====== LISTED ENTRIES ======

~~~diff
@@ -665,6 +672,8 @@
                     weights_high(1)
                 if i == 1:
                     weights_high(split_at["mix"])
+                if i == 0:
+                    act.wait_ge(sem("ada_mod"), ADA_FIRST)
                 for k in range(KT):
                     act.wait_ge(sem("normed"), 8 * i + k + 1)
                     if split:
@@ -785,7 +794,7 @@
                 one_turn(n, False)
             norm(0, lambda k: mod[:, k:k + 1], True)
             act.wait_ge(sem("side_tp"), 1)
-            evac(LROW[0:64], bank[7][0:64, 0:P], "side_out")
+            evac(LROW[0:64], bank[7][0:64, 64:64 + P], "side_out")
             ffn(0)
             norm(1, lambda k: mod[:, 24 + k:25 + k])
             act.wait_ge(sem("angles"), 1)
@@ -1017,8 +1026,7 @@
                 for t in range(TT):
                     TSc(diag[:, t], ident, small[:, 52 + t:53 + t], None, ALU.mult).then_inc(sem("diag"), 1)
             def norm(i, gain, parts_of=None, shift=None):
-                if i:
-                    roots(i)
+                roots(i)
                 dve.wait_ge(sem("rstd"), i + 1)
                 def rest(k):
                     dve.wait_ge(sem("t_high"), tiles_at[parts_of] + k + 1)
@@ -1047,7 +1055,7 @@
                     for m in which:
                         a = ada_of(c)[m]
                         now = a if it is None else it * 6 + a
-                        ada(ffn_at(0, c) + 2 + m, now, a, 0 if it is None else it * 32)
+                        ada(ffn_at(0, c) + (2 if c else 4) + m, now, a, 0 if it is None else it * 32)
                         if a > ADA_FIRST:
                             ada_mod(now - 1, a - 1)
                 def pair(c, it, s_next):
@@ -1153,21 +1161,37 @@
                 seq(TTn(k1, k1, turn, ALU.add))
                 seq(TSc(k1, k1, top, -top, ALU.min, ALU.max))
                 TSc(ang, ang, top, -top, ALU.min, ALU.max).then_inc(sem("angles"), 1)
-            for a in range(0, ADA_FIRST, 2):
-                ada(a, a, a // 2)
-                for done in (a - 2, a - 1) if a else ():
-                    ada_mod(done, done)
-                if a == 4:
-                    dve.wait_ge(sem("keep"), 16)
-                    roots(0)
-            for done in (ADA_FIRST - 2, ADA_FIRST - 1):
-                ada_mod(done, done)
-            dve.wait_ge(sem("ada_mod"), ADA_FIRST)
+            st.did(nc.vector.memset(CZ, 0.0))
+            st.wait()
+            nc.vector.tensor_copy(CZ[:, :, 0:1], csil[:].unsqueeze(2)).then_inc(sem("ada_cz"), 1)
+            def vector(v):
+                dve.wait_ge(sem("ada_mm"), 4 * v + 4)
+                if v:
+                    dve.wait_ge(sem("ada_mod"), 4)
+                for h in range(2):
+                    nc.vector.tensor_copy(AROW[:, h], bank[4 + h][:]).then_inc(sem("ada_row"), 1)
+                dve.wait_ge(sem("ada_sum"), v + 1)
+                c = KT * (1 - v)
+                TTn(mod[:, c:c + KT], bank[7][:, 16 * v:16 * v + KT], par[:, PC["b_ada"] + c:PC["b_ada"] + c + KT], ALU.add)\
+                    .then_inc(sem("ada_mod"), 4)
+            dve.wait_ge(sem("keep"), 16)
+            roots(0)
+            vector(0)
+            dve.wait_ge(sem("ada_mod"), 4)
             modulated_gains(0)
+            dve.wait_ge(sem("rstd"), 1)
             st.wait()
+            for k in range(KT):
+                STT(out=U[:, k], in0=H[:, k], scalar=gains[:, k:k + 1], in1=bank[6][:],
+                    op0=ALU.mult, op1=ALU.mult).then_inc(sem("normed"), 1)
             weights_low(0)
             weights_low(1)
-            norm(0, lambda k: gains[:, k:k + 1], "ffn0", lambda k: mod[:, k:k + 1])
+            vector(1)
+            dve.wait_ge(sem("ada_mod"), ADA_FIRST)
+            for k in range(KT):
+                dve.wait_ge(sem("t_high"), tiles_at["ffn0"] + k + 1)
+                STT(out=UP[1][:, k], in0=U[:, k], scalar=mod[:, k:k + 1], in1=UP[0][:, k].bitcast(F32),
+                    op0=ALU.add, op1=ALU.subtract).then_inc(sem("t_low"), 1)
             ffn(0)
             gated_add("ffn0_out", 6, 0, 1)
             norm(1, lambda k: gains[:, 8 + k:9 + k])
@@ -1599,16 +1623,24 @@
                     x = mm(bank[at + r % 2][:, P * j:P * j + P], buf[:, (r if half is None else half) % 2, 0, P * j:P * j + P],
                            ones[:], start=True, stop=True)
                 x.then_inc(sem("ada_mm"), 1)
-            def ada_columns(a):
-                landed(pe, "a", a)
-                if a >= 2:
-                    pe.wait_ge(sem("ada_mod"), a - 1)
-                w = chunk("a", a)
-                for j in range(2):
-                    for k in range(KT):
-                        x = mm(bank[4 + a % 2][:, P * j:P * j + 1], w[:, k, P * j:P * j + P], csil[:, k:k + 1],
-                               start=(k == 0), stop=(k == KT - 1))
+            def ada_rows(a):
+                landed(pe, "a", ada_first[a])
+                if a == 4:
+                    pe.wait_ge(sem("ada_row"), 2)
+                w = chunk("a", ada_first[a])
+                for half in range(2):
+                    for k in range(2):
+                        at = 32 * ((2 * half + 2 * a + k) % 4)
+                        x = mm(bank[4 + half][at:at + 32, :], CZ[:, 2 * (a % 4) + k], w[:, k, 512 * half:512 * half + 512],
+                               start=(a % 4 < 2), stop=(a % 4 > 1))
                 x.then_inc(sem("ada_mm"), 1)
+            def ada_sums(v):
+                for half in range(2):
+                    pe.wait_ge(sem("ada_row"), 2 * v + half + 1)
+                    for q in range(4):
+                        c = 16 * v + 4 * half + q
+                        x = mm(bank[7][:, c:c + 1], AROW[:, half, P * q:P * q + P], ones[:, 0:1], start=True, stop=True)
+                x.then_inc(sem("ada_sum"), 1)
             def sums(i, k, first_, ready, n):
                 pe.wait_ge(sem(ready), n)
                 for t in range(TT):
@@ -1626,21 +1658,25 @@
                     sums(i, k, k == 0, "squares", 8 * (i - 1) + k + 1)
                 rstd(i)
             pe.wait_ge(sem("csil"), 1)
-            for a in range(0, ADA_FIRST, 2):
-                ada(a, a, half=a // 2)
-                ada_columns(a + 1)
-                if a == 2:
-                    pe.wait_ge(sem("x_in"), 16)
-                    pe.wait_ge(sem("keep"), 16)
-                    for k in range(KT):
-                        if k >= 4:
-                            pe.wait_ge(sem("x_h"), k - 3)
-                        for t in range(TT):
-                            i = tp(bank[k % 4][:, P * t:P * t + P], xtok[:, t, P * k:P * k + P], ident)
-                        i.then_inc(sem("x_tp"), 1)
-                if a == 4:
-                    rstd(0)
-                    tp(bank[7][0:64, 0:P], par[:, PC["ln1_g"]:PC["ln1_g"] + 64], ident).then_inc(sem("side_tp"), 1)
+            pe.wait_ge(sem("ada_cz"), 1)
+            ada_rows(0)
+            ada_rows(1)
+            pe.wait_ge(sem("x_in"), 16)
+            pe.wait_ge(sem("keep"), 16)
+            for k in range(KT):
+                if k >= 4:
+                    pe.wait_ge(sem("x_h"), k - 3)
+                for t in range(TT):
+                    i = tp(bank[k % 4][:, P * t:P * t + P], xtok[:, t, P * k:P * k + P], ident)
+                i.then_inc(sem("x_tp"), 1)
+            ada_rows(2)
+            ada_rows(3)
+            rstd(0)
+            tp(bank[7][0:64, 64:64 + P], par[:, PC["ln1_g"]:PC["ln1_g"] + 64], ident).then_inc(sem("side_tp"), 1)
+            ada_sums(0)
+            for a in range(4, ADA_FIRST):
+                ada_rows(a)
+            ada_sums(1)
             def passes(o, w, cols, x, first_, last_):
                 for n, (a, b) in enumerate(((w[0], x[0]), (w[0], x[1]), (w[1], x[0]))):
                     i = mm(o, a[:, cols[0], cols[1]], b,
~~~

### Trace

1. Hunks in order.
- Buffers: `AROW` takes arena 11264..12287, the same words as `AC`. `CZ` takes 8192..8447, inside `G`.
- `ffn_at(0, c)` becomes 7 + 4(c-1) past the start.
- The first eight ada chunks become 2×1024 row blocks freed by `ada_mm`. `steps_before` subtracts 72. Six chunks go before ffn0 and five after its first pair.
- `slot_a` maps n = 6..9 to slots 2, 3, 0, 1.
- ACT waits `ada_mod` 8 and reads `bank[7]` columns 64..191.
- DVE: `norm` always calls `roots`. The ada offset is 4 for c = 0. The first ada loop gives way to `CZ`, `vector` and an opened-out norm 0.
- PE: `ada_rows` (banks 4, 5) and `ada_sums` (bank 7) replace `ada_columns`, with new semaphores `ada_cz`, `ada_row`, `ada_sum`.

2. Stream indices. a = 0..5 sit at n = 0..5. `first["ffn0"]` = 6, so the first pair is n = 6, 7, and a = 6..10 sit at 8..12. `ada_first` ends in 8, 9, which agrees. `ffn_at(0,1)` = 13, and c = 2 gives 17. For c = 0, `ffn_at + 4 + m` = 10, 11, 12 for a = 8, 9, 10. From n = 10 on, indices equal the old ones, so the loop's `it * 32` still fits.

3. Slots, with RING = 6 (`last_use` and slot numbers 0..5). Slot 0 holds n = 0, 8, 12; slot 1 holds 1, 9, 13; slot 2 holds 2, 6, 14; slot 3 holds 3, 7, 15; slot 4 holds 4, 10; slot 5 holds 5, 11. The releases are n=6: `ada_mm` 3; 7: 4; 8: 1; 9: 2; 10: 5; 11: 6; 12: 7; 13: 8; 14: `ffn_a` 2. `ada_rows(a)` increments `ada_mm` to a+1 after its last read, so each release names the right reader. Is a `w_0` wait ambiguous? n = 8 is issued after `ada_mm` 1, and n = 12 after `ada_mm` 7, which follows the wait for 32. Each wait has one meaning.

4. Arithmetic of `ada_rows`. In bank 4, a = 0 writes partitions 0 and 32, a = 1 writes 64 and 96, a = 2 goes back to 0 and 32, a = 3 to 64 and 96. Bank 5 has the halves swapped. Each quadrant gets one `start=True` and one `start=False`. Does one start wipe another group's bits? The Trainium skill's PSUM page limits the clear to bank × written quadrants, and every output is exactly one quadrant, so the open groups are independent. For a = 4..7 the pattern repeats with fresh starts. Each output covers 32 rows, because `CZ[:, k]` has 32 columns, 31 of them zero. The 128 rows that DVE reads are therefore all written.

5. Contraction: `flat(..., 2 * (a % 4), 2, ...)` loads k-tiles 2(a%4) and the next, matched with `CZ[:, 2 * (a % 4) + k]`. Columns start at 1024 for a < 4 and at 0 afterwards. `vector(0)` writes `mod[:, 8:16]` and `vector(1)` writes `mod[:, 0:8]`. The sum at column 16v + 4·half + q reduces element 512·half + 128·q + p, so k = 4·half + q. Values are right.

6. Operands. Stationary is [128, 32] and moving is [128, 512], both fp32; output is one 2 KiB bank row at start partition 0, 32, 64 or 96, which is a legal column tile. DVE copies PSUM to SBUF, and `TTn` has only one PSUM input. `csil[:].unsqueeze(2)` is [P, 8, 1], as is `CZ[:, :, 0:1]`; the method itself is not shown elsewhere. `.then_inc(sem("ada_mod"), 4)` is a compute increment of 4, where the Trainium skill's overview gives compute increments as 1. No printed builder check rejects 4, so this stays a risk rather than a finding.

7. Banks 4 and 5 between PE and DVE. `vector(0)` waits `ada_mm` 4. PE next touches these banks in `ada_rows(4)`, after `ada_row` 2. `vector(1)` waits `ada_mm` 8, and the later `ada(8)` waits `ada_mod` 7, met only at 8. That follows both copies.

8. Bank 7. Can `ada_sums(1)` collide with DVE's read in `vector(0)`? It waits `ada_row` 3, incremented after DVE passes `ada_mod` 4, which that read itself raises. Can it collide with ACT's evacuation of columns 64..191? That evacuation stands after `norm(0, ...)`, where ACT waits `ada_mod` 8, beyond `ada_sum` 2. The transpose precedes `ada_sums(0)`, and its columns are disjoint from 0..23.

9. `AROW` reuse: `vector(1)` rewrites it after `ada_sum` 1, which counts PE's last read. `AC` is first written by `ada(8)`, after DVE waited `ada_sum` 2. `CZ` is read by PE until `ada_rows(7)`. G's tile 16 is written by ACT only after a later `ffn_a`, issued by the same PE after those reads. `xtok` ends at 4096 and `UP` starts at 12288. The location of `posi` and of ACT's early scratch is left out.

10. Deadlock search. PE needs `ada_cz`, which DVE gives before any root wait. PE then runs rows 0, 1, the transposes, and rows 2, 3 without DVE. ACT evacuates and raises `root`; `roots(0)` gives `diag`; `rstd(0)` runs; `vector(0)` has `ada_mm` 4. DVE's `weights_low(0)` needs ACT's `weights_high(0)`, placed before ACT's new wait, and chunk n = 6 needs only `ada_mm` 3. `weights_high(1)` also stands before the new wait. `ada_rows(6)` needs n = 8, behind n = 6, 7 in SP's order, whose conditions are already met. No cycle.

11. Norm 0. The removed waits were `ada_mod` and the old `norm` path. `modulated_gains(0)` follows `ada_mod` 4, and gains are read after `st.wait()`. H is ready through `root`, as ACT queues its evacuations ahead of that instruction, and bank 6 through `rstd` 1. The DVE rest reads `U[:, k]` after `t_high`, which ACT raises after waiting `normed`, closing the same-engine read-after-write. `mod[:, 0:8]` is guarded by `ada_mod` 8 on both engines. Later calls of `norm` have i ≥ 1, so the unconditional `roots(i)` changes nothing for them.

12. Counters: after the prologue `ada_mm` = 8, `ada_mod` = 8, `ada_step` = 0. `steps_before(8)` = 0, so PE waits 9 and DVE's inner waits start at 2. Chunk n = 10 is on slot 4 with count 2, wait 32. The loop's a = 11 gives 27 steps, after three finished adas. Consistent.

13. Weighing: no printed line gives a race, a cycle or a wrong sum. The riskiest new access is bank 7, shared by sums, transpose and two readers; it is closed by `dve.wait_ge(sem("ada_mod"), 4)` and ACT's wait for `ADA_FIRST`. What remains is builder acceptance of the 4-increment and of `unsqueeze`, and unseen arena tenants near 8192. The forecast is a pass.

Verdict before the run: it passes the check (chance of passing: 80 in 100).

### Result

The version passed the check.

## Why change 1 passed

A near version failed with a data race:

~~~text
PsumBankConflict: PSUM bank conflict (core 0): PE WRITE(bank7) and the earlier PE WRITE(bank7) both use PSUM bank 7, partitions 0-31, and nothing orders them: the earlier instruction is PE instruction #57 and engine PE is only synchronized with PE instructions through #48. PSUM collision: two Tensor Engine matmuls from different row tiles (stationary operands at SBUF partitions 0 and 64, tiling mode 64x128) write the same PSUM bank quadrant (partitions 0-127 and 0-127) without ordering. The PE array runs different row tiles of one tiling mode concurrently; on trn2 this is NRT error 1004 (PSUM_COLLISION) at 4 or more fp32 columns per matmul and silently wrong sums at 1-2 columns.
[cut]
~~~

======

§ WHAT IS EXPECTED
Among the entries above, how many lines hold the string "output"? Answer with the bare number.

§ REPLY TO THE TASK
2